Exercise instructions — Read the listing below and copy out every line that holds "dtype".

Supplied records —

══════════

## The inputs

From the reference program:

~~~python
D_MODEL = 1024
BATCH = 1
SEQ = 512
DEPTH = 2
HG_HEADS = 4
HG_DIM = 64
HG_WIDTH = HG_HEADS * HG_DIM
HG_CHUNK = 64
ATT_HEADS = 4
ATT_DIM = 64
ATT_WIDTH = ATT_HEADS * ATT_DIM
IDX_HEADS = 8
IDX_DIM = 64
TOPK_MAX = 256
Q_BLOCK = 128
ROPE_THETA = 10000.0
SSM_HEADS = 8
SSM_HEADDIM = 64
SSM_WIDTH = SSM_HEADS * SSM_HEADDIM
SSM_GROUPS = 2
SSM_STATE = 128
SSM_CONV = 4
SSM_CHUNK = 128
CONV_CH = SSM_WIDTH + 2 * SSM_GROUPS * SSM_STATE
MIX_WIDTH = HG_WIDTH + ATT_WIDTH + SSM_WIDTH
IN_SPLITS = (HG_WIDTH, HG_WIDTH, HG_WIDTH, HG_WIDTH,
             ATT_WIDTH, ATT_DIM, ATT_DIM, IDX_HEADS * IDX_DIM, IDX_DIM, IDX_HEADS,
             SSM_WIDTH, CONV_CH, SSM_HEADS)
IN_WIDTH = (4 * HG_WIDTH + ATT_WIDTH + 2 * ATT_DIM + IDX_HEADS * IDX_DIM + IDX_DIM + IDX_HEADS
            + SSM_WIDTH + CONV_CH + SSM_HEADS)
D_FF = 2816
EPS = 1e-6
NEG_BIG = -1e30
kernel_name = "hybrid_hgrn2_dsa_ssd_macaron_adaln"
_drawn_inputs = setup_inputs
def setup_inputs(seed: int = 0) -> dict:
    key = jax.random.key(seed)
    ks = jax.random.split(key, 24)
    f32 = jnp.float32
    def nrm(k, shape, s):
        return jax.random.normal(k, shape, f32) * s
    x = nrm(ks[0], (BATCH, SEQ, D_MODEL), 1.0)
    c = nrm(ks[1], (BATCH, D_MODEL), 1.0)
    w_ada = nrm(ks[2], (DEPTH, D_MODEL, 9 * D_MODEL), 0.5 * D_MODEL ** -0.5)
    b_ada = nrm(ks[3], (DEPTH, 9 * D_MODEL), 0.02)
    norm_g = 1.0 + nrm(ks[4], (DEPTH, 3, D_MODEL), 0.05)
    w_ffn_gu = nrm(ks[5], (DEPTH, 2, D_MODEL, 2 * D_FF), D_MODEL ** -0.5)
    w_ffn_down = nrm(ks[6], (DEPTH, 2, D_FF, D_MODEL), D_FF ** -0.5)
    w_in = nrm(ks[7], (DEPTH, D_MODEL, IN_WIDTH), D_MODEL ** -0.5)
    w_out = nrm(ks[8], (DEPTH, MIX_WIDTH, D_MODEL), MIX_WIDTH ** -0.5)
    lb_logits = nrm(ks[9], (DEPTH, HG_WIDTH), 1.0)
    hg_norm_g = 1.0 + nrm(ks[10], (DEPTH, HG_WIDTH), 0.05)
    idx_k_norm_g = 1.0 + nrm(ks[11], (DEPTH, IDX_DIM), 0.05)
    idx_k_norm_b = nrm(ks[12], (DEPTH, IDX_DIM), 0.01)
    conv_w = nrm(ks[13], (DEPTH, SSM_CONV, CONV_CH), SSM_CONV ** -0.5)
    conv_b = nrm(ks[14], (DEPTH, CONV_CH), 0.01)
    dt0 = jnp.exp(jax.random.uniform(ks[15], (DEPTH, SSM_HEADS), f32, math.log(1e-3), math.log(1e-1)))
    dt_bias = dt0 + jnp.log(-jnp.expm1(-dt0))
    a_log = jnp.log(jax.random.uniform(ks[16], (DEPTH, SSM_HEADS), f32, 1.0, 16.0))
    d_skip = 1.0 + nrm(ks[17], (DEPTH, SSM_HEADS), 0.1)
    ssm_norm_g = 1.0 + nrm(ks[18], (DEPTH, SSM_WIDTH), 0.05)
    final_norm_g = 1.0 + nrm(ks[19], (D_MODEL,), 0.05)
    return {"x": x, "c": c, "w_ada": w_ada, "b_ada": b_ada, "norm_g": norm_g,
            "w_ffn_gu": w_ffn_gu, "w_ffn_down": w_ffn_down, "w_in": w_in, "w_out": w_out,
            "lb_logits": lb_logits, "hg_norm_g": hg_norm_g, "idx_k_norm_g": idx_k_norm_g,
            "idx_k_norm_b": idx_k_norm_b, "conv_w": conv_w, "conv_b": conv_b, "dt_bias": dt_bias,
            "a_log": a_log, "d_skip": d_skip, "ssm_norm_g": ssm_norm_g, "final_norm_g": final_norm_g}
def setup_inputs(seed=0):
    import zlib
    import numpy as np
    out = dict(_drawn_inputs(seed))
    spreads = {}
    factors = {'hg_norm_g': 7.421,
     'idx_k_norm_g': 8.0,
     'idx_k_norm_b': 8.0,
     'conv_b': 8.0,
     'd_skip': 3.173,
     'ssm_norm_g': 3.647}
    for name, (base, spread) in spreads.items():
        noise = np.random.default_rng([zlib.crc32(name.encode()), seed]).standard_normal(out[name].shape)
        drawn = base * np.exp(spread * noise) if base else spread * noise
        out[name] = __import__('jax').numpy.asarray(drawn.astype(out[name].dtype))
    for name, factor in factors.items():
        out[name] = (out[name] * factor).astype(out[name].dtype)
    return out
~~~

══════════

Exercise answer —
        out[name] = __import__('jax').numpy.asarray(drawn.astype(out[name].dtype))
        out[name] = (out[name] * factor).astype(out[name].dtype)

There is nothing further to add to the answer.